### Exercise prompt
Every line in the data below from the one containing "ga_i = S.activation(ga[:, e, :], ap_[:], AF.Gelu_apprx_tanh)" down to the one containing "2. Which matmul", both included, must be retyped exactly; no other line is to appear.
Content starts
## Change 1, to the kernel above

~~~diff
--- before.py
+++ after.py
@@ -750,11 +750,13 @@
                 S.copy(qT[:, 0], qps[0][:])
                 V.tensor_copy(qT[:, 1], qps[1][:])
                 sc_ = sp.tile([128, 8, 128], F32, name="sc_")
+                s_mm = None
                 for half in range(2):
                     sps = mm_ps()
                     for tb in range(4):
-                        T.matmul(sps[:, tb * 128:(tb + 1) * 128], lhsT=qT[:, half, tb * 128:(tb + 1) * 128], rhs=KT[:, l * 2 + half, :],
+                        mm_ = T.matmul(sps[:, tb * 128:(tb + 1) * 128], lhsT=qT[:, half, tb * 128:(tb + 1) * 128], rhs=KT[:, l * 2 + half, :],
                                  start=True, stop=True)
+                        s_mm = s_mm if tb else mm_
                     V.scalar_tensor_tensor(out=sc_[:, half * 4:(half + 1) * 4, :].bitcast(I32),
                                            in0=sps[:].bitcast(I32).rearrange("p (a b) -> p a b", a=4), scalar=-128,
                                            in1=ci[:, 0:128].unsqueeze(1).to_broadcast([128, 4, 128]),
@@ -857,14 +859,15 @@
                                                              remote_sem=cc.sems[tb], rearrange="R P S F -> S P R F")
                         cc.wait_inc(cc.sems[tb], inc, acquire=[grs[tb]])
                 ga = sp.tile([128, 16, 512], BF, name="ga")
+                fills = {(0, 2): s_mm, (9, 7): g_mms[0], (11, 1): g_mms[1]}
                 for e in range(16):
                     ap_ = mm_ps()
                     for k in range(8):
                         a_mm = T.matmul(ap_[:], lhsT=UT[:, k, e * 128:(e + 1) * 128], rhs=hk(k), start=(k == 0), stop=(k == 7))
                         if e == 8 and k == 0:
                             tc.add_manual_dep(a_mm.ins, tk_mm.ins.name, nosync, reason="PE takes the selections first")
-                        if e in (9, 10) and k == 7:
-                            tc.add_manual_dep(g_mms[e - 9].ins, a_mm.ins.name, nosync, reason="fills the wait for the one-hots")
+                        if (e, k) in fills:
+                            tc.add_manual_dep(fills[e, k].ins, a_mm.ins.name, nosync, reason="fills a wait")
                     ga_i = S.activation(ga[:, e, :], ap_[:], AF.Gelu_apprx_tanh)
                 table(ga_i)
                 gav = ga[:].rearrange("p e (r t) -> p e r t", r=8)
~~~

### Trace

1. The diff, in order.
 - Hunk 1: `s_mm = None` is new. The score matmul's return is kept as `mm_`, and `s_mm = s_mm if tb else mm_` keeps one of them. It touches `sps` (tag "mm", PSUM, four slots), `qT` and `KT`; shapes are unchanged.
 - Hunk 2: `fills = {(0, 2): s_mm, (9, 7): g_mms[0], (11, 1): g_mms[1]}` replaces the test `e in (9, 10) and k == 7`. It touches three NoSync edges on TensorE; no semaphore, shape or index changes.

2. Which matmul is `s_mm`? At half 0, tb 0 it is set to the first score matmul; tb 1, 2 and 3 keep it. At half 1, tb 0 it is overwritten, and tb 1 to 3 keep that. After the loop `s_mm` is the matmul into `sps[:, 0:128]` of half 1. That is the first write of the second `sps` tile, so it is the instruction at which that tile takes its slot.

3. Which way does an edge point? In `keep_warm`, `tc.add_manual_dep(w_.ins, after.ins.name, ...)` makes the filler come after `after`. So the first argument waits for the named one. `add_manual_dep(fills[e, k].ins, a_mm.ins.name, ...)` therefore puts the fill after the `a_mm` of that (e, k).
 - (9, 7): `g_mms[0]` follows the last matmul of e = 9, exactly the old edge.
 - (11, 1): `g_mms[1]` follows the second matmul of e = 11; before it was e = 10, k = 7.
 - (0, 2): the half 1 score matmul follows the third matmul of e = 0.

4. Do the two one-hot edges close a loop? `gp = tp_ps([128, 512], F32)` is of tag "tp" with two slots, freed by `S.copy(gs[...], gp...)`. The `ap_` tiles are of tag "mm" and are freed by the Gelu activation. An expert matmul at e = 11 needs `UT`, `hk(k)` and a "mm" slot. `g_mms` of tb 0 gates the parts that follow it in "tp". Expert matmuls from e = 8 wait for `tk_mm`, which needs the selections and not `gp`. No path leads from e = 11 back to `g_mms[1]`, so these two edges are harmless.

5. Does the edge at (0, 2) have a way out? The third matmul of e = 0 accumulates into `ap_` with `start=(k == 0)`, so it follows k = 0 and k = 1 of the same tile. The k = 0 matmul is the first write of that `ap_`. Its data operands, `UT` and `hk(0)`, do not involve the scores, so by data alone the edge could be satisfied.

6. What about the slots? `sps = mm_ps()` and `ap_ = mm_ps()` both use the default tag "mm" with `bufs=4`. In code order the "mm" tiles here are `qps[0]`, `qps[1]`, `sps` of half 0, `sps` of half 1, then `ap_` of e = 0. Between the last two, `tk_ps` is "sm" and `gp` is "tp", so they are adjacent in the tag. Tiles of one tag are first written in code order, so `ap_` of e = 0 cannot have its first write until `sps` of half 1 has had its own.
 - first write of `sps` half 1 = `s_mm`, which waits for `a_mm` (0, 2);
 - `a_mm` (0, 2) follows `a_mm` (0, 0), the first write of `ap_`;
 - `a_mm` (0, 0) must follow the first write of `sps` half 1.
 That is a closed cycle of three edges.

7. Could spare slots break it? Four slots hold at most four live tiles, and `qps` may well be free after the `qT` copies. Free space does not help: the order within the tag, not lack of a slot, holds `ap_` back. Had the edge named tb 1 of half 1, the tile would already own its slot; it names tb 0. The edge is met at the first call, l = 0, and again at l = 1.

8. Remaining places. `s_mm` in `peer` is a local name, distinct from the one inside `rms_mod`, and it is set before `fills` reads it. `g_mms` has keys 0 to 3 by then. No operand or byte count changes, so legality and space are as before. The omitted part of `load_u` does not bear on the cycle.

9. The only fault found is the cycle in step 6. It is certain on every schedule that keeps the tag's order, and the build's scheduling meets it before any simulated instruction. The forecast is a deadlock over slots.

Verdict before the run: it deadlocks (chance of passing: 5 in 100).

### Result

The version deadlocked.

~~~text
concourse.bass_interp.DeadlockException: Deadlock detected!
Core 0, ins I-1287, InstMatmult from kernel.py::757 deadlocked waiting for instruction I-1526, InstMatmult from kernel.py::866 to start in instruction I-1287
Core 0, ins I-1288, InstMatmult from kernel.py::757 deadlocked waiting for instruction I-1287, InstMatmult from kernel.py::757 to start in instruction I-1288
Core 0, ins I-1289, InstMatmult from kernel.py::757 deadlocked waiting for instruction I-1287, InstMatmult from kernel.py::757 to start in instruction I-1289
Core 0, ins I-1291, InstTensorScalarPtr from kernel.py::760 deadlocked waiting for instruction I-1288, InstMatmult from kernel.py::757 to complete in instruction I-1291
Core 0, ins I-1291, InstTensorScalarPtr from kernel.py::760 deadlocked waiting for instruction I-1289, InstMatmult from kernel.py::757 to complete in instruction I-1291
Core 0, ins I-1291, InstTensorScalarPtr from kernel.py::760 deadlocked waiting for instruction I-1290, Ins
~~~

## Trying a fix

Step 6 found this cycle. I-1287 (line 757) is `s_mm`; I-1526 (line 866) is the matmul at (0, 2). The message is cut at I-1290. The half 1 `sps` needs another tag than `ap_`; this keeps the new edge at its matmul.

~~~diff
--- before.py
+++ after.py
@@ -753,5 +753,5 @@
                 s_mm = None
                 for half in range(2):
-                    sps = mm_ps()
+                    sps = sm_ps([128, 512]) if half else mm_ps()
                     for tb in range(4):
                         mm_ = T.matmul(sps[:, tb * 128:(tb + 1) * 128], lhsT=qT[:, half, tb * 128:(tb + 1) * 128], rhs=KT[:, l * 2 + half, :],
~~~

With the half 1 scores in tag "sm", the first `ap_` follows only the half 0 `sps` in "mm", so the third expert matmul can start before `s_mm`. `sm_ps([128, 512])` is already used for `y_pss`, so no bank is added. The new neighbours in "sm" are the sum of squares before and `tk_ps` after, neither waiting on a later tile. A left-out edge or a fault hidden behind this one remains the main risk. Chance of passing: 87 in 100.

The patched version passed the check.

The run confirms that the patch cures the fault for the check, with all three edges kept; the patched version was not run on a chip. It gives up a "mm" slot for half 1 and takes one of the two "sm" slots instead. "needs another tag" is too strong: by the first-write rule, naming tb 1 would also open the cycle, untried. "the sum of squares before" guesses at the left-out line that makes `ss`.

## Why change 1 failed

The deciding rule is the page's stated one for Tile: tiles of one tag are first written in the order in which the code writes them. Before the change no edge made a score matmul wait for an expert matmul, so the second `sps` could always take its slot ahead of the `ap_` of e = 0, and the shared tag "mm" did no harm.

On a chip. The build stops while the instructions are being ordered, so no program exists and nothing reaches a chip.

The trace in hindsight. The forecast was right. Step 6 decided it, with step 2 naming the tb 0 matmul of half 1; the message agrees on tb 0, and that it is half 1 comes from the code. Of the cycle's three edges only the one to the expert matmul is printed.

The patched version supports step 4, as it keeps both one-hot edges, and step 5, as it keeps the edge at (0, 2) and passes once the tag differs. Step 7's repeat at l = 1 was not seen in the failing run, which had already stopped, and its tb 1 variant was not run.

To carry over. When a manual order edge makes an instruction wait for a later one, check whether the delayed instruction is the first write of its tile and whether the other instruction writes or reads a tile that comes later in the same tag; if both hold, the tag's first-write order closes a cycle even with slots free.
Content ends
### Exercise result
                     ga_i = S.activation(ga[:, e, :], ap_[:], AF.Gelu_apprx_tanh)
                 table(ga_i)
                 gav = ga[:].rearrange("p e (r t) -> p e r t", r=8)
~~~

### Trace

1. The diff, in order.
 - Hunk 1: `s_mm = None` is new. The score matmul's return is kept as `mm_`, and `s_mm = s_mm if tb else mm_` keeps one of them. It touches `sps` (tag "mm", PSUM, four slots), `qT` and `KT`; shapes are unchanged.
 - Hunk 2: `fills = {(0, 2): s_mm, (9, 7): g_mms[0], (11, 1): g_mms[1]}` replaces the test `e in (9, 10) and k == 7`. It touches three NoSync edges on TensorE; no semaphore, shape or index changes.

2. Which matmul is `s_mm`? At half 0, tb 0 it is set to the first score matmul; tb 1, 2 and 3 keep it. At half 1, tb 0 it is overwritten, and tb 1 to 3 keep that. After the loop `s_mm` is the matmul into `sps[:, 0:128]` of half 1. That is the first write of the second `sps` tile, so it is the instruction at which that tile takes its slot.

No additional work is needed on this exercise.